◆ SUPPLIED MATERIAL
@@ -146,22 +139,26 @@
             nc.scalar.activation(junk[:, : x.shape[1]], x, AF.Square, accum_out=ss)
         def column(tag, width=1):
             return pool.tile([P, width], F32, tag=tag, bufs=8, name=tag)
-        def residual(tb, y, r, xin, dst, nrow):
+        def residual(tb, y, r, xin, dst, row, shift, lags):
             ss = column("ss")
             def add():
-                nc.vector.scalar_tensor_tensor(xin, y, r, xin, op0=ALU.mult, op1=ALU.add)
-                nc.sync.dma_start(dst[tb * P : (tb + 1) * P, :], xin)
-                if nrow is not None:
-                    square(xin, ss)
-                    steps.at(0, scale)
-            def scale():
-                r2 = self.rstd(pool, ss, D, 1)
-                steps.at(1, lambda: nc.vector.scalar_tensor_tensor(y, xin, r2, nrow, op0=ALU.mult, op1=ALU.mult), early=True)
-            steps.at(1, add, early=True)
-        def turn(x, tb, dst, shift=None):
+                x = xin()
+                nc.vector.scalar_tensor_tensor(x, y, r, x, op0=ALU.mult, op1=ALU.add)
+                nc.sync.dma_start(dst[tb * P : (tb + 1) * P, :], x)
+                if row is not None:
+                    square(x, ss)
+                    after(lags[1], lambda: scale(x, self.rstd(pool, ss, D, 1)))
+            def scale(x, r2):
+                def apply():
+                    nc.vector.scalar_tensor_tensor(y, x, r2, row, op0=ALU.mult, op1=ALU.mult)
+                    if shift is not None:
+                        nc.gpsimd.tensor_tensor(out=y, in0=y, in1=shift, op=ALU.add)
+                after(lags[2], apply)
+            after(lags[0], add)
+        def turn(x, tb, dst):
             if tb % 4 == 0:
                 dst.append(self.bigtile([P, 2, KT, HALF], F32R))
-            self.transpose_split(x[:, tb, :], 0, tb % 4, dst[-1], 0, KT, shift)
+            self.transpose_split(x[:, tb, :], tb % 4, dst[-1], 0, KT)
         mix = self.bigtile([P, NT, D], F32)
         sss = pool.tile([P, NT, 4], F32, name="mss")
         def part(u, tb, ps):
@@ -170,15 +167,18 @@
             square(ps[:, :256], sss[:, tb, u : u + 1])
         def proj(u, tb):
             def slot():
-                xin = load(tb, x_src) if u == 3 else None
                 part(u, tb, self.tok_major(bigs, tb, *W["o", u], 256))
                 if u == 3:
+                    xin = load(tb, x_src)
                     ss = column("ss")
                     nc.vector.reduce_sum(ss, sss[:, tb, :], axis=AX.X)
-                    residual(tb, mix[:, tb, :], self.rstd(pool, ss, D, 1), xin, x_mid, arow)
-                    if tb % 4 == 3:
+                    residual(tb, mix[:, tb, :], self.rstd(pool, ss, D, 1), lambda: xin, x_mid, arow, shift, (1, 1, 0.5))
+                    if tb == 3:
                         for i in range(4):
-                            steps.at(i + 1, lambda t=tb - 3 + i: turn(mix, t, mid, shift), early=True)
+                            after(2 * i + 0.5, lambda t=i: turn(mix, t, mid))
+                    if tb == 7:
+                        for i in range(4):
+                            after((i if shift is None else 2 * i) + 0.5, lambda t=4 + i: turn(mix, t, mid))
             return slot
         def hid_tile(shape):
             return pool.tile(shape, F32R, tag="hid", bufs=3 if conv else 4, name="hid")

---

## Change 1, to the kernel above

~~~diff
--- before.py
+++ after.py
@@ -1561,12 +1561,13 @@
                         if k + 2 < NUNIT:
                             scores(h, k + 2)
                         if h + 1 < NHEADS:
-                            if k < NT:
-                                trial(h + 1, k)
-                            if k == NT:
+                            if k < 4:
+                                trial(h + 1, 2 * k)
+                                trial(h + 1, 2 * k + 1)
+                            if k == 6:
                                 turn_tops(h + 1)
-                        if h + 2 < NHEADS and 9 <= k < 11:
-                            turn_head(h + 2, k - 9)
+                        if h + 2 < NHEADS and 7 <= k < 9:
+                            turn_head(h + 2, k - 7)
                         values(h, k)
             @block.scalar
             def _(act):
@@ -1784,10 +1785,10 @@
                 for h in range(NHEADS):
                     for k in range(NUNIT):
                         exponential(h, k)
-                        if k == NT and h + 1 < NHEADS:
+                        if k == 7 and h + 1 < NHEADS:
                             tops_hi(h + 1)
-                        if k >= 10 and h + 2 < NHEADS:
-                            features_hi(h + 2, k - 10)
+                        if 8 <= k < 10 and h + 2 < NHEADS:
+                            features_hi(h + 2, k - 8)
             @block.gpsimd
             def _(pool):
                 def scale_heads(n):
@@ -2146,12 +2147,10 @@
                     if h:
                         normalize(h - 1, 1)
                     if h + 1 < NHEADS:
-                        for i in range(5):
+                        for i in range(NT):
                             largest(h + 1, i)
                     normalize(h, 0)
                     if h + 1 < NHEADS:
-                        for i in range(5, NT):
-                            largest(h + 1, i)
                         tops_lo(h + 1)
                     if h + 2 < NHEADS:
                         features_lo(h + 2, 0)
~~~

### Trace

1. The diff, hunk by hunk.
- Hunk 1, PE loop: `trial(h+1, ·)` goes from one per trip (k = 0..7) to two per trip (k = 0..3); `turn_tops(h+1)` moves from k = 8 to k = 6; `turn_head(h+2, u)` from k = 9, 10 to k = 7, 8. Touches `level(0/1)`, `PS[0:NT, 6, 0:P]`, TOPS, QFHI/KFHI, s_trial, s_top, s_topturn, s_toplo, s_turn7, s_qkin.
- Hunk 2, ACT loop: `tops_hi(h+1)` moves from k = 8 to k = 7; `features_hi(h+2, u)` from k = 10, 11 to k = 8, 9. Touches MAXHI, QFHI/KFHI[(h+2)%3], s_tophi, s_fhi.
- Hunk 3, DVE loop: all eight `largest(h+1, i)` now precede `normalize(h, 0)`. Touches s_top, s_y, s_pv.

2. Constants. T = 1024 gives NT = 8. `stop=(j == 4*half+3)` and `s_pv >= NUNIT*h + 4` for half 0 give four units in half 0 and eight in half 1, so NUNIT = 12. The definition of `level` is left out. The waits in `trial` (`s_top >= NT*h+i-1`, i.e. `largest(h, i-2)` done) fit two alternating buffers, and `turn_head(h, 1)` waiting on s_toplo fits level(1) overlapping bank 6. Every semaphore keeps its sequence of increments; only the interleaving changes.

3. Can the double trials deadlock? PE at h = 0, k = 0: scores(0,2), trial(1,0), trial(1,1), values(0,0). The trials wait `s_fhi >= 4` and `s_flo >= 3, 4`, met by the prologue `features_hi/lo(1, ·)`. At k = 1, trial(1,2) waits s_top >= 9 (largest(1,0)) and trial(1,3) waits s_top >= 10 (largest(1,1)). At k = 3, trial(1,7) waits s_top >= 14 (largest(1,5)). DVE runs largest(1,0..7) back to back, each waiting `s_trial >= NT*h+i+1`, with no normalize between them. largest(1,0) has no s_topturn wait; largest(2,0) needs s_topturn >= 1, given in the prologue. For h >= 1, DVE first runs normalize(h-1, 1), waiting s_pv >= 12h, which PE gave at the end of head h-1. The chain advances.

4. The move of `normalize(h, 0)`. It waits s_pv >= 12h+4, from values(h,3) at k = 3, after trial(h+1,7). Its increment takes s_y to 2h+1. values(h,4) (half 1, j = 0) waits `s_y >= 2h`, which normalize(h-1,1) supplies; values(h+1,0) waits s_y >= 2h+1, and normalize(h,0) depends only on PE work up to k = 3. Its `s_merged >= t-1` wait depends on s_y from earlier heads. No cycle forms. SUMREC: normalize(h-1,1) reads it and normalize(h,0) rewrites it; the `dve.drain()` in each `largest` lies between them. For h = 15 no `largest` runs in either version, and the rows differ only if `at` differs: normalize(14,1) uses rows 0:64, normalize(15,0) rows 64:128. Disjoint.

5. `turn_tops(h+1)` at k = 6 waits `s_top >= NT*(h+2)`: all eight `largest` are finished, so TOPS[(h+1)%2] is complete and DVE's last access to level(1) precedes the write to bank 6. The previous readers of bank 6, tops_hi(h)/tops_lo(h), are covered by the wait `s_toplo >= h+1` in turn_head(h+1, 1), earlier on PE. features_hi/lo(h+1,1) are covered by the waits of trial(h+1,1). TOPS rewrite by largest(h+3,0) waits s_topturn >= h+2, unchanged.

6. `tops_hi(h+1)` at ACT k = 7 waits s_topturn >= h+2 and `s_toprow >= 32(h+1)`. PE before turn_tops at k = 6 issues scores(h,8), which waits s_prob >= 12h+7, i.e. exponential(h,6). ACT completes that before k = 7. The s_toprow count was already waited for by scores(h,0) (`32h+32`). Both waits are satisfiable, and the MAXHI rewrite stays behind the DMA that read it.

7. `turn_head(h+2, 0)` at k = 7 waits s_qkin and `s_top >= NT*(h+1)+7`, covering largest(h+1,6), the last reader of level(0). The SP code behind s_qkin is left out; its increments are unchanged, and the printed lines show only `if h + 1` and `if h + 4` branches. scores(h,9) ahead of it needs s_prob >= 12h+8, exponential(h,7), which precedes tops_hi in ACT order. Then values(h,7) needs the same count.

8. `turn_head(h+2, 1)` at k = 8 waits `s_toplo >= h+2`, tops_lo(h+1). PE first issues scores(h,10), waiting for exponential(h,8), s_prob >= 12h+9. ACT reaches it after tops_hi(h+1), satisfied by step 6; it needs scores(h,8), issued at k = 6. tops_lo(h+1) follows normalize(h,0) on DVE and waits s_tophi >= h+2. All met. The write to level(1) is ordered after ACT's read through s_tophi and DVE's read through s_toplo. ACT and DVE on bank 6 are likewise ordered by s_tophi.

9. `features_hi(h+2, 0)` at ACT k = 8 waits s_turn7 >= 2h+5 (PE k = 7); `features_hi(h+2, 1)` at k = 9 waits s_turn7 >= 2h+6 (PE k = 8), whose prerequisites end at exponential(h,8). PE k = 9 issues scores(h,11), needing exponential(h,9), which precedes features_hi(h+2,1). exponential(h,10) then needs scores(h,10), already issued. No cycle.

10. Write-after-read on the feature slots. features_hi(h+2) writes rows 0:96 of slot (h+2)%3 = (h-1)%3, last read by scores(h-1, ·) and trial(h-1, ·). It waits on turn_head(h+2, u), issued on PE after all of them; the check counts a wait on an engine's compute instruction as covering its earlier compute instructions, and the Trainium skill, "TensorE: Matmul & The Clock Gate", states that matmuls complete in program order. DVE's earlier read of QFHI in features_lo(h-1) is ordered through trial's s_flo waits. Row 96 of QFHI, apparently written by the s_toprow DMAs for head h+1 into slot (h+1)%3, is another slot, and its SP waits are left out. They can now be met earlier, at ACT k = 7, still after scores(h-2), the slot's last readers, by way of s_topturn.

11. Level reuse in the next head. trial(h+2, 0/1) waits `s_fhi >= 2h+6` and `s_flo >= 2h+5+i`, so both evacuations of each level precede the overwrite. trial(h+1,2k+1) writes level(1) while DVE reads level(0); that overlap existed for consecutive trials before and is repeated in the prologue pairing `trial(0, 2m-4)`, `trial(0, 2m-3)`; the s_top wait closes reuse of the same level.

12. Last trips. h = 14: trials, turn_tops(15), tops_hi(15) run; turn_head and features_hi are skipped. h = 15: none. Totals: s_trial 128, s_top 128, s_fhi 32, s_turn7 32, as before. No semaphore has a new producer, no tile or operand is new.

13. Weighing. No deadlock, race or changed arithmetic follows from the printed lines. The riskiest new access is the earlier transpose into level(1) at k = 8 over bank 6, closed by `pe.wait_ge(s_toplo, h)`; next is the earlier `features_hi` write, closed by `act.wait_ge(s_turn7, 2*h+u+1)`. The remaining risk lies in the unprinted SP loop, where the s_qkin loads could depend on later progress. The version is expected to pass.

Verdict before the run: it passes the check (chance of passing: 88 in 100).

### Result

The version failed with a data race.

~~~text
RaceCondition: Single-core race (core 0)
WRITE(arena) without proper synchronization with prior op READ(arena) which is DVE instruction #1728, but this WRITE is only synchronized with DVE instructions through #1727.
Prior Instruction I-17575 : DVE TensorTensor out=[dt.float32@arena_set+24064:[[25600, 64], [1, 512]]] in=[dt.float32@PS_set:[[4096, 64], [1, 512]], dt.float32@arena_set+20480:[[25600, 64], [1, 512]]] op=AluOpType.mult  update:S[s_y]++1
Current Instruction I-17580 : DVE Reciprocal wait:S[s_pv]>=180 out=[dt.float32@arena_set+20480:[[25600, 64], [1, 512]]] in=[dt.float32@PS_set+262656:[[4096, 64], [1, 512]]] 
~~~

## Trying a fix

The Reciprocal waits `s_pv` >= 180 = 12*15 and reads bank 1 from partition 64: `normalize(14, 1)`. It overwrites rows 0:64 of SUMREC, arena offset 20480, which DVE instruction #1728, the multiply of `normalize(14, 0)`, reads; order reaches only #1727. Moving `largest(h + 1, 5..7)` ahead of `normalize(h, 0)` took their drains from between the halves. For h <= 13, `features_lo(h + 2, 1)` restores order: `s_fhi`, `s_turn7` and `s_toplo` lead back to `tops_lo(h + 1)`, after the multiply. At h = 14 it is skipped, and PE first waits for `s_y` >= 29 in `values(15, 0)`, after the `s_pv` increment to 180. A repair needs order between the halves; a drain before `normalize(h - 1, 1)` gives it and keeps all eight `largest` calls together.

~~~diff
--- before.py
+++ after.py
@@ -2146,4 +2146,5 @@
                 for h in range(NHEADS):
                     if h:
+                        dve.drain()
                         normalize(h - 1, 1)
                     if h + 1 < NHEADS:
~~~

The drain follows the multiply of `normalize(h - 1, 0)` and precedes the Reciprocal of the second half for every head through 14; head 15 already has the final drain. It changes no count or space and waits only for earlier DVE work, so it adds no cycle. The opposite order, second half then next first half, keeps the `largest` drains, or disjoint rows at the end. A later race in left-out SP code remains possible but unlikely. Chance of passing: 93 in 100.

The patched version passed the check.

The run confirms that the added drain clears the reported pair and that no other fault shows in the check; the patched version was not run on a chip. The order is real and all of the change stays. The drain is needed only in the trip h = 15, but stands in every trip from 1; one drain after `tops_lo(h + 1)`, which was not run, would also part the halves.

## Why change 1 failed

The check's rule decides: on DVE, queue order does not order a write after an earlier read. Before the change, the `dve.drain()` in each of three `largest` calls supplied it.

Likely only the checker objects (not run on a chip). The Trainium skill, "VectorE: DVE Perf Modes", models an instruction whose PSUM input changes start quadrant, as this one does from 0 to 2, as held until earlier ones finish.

◆ YOUR ASSIGNMENT
In the listing above, find the line with "Current Instruction I-17580" and the line with "## Trying a fix", then print exactly those two lines and every line between them, and nothing more.

◆ REPLY
Current Instruction I-17580 : DVE Reciprocal wait:S[s_pv]>=180 out=[dt.float32@arena_set+20480:[[25600, 64], [1, 512]]] in=[dt.float32@PS_set+262656:[[4096, 64], [1, 512]]] 
~~~

## Trying a fix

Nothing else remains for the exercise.